Excerpted records |
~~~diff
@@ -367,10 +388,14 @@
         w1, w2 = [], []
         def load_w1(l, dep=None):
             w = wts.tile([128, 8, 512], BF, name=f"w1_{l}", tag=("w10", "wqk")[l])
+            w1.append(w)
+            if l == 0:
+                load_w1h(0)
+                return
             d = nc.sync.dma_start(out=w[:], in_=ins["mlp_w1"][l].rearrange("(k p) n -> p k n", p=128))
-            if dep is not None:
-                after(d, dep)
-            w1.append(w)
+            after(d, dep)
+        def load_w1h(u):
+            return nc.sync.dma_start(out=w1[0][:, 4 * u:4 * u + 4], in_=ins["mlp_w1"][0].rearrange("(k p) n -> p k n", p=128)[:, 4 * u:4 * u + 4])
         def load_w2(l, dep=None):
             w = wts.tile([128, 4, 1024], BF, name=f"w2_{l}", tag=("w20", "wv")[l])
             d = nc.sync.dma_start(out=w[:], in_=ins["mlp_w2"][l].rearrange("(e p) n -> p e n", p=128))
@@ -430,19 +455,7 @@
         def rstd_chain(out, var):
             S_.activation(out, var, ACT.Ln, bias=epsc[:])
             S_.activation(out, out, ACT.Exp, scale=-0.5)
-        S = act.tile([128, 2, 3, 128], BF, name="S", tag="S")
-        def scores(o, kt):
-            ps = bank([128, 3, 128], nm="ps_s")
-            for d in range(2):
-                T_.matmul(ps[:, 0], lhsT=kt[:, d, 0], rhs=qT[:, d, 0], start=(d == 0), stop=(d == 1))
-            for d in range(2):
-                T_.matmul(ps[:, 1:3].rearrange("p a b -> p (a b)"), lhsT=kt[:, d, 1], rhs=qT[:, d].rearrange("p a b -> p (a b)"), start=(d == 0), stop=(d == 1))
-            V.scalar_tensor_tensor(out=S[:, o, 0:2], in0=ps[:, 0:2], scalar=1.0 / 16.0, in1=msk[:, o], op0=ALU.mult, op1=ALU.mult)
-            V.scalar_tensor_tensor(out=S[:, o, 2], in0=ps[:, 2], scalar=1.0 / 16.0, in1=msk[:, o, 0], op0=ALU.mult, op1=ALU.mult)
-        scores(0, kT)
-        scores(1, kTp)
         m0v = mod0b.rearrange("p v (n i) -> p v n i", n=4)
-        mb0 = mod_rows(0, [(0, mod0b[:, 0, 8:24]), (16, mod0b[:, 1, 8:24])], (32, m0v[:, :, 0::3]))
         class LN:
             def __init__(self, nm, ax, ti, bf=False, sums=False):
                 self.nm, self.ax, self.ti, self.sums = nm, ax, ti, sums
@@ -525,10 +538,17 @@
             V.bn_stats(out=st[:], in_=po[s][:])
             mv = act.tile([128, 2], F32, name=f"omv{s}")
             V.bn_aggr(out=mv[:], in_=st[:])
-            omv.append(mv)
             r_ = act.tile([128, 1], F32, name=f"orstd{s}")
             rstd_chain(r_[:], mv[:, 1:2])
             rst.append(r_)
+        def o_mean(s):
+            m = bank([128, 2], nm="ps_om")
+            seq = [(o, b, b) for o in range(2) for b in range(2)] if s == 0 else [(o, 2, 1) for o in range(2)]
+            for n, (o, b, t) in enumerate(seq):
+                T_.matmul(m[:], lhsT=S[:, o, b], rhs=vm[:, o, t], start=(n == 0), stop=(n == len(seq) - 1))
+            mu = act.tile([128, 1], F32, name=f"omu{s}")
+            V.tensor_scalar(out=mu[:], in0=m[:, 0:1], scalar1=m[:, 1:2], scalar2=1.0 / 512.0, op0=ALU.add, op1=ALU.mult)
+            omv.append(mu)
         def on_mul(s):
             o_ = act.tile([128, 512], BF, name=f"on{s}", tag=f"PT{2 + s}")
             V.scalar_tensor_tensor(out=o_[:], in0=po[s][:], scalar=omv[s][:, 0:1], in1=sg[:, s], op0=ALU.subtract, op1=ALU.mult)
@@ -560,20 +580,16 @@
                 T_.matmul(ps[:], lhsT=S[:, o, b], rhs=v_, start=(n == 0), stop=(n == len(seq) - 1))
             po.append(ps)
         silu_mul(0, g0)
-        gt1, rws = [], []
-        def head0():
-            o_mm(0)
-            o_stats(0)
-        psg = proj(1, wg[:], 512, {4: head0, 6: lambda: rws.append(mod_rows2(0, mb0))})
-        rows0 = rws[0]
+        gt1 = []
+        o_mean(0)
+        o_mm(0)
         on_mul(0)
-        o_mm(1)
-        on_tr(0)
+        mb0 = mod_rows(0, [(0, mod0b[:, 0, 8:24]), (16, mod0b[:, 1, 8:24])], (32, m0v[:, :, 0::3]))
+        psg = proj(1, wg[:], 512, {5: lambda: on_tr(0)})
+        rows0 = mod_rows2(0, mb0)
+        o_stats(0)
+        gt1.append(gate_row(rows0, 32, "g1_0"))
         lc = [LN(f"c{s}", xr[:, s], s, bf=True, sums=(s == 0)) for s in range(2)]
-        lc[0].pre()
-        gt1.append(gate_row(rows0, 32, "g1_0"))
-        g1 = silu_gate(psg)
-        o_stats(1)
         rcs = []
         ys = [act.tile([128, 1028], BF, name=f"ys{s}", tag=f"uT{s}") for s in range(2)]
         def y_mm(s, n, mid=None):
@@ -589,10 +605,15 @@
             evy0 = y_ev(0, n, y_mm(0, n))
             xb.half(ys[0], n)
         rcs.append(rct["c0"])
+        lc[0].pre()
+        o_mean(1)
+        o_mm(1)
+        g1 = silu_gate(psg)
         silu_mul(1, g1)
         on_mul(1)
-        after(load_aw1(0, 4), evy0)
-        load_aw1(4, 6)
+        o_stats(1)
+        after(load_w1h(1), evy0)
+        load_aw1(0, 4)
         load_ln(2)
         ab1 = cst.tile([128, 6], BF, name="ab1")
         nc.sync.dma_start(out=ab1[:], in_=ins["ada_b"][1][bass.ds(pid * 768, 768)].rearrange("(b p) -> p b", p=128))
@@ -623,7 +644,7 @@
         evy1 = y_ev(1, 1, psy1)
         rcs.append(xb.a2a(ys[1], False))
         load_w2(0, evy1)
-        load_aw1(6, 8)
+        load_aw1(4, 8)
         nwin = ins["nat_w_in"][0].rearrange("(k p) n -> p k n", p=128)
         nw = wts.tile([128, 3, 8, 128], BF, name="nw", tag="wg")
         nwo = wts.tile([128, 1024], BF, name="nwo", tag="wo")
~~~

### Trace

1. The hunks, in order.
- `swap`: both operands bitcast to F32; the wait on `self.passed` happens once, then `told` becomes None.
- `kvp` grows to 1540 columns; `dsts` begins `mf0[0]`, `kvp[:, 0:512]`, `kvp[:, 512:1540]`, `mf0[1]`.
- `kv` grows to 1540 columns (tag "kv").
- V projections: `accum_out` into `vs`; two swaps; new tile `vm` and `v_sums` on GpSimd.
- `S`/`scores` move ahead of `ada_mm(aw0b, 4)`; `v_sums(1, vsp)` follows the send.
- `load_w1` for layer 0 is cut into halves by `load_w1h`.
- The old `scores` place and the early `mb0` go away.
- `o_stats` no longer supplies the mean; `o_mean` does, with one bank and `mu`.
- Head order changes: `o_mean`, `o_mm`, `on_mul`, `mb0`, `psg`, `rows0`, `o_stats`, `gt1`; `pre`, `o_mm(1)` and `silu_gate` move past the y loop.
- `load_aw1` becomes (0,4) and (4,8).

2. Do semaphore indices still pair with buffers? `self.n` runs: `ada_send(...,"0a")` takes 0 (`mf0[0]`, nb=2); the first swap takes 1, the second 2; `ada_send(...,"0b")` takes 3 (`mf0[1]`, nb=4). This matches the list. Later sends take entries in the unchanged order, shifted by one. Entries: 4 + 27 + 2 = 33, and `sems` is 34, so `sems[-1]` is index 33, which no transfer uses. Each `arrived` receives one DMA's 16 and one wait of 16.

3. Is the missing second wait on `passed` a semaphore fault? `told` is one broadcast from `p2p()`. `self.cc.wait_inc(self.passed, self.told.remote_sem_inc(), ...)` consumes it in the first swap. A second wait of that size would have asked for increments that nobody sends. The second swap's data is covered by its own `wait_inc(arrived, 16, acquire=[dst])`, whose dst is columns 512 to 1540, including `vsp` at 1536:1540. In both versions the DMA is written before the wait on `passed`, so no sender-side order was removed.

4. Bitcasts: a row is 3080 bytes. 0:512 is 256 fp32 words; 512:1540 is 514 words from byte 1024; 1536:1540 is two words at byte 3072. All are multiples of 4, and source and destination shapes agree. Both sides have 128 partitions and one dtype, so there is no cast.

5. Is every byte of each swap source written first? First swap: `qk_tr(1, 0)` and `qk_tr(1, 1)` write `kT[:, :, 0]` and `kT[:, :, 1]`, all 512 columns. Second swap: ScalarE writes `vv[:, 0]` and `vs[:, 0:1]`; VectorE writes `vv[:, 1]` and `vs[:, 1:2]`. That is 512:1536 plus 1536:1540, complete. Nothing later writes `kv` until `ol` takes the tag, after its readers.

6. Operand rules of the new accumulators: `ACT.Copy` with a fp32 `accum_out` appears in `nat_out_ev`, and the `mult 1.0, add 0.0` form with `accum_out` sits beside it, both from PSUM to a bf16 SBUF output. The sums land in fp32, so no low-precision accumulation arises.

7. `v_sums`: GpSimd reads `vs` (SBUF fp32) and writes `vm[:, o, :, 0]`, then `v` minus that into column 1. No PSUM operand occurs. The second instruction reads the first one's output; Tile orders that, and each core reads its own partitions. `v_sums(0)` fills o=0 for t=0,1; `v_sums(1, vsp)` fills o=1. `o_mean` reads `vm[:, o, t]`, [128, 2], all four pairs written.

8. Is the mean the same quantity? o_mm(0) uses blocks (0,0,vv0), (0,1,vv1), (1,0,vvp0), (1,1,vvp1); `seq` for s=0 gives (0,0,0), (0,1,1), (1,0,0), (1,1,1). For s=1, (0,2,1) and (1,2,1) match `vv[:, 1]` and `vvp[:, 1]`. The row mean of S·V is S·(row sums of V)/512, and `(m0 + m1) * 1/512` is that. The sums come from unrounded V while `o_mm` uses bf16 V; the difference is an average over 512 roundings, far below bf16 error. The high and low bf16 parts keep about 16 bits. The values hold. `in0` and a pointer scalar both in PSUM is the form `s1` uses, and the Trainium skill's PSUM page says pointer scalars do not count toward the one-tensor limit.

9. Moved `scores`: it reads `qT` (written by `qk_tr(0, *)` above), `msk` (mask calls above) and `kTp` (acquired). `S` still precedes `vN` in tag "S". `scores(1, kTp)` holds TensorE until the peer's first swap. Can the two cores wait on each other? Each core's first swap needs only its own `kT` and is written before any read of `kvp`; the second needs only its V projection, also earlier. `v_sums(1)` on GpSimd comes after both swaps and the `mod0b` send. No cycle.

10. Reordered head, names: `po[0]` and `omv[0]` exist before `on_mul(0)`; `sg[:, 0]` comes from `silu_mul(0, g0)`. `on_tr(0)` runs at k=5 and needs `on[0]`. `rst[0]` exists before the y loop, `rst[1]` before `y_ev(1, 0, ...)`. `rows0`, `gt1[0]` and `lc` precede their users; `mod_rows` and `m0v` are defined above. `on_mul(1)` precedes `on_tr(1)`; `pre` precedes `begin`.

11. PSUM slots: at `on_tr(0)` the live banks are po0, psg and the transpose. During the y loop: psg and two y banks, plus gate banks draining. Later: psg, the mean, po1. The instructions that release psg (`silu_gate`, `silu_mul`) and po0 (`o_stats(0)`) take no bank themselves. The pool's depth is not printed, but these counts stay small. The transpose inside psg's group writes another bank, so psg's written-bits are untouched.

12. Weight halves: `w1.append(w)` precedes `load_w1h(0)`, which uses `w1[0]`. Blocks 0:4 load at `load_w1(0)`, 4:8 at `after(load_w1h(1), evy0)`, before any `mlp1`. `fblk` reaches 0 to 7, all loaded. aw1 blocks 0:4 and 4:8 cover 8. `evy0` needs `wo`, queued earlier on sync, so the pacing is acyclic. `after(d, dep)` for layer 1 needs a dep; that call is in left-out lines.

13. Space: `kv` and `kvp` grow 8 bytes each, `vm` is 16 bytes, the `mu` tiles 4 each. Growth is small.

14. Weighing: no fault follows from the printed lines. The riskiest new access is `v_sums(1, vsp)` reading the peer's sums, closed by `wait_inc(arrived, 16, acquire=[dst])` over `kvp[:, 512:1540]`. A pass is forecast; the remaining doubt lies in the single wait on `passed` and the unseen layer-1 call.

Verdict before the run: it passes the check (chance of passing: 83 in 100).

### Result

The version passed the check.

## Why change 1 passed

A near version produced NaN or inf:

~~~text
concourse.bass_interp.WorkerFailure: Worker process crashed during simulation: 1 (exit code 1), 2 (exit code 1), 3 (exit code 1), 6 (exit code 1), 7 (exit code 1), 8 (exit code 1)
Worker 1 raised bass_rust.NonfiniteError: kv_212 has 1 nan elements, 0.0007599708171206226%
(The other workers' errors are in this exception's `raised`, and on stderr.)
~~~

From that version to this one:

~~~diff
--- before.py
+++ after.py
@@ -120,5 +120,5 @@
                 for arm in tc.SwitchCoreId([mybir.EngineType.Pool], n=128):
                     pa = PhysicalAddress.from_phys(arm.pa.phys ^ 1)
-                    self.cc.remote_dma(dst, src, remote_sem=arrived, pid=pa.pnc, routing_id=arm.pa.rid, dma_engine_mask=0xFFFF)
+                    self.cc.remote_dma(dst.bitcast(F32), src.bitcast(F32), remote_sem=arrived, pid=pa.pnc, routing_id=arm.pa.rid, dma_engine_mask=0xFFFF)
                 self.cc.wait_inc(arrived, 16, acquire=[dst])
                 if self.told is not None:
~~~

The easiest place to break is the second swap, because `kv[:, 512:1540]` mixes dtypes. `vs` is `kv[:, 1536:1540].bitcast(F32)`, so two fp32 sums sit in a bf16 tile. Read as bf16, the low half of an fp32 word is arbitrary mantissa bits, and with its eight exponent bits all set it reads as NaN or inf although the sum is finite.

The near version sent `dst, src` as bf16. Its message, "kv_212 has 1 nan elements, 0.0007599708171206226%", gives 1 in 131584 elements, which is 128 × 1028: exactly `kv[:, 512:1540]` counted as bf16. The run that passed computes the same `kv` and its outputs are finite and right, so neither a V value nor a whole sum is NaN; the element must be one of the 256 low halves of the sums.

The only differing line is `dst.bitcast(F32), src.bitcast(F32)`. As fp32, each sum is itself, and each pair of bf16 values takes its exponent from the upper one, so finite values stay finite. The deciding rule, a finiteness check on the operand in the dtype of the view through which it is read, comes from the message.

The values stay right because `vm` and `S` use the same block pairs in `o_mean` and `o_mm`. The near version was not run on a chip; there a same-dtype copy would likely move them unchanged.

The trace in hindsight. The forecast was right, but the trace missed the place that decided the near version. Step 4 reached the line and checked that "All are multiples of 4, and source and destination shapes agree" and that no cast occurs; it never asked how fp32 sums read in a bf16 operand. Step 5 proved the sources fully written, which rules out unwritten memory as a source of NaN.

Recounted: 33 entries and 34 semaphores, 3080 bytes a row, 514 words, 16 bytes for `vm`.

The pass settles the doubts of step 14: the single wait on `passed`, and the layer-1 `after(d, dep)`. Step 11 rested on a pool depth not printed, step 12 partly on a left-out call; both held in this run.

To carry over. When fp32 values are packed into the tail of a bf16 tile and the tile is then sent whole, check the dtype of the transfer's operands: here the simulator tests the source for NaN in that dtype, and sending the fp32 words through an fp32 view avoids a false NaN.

What you will do | Whenever a line includes the word "swaps", pull it out of the entries.

Written response |
- V projections: `accum_out` into `vs`; two swaps; new tile `vm` and `v_sums` on GpSimd.
9. Moved `scores`: it reads `qT` (written by `qk_tr(0, *)` above), `msk` (mask calls above) and `kTp` (acquired). `S` still precedes `vN` in tag "S". `scores(1, kTp)` holds TensorE until the peer's first swap. Can the two cores wait on each other? Each core's first swap needs only its own `kT` and is written before any read of `kvp`; the second needs only its V projection, also earlier. `v_sums(1)` on GpSimd comes after both swaps and the `mod0b` send. No cycle.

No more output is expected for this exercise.